== EXCERPTED RECORDS
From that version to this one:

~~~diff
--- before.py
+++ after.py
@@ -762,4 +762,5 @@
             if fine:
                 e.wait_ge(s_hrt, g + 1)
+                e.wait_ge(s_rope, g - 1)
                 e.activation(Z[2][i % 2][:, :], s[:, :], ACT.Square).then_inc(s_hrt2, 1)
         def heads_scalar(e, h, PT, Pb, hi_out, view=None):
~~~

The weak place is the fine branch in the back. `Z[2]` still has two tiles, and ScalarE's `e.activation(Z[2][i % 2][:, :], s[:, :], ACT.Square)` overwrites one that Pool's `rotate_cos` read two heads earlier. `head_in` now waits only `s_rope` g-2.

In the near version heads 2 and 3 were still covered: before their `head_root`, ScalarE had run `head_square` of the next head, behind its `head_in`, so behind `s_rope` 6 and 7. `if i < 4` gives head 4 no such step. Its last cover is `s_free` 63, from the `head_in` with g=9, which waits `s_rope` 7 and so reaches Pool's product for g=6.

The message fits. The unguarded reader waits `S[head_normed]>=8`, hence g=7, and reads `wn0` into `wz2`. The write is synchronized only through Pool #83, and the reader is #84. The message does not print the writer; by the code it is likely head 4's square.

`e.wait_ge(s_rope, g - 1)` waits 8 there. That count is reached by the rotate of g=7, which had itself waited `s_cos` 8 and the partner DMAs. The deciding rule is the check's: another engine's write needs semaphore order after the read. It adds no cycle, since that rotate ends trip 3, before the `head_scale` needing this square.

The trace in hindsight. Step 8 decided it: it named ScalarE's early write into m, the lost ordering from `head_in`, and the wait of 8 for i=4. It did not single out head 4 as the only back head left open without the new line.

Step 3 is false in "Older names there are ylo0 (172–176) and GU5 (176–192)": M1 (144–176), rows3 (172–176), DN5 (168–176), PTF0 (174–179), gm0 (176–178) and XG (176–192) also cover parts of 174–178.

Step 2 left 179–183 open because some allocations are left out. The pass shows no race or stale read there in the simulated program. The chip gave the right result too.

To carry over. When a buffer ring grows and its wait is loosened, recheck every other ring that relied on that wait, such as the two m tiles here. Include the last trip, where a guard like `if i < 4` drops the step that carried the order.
====
[YOUR INSTRUCTIONS]: Every record above should be written out exactly.

[SOLUTION FOR THIS TASK]:
From that version to this one:

~~~diff
--- before.py
+++ after.py
@@ -762,4 +762,5 @@
             if fine:
                 e.wait_ge(s_hrt, g + 1)
+                e.wait_ge(s_rope, g - 1)
                 e.activation(Z[2][i % 2][:, :], s[:, :], ACT.Square).then_inc(s_hrt2, 1)
         def heads_scalar(e, h, PT, Pb, hi_out, view=None):
~~~

The weak place is the fine branch in the back. `Z[2]` still has two tiles, and ScalarE's `e.activation(Z[2][i % 2][:, :], s[:, :], ACT.Square)` overwrites one that Pool's `rotate_cos` read two heads earlier. `head_in` now waits only `s_rope` g-2.

In the near version heads 2 and 3 were still covered: before their `head_root`, ScalarE had run `head_square` of the next head, behind its `head_in`, so behind `s_rope` 6 and 7. `if i < 4` gives head 4 no such step. Its last cover is `s_free` 63, from the `head_in` with g=9, which waits `s_rope` 7 and so reaches Pool's product for g=6.

The message fits. The unguarded reader waits `S[head_normed]>=8`, hence g=7, and reads `wn0` into `wz2`. The write is synchronized only through Pool #83, and the reader is #84. The message does not print the writer; by the code it is likely head 4's square.

`e.wait_ge(s_rope, g - 1)` waits 8 there. That count is reached by the rotate of g=7, which had itself waited `s_cos` 8 and the partner DMAs. The deciding rule is the check's: another engine's write needs semaphore order after the read. It adds no cycle, since that rotate ends trip 3, before the `head_scale` needing this square.

The trace in hindsight. Step 8 decided it: it named ScalarE's early write into m, the lost ordering from `head_in`, and the wait of 8 for i=4. It did not single out head 4 as the only back head left open without the new line.

Step 3 is false in "Older names there are ylo0 (172–176) and GU5 (176–192)": M1 (144–176), rows3 (172–176), DN5 (168–176), PTF0 (174–179), gm0 (176–178) and XG (176–192) also cover parts of 174–178.

Step 2 left 179–183 open because some allocations are left out. The pass shows no race or stale read there in the simulated program. The chip gave the right result too.

To carry over. When a buffer ring grows and its wait is loosened, recheck every other ring that relied on that wait, such as the two m tiles here. Include the last trip, where a guard like `if i < 4` drops the step that carried the order.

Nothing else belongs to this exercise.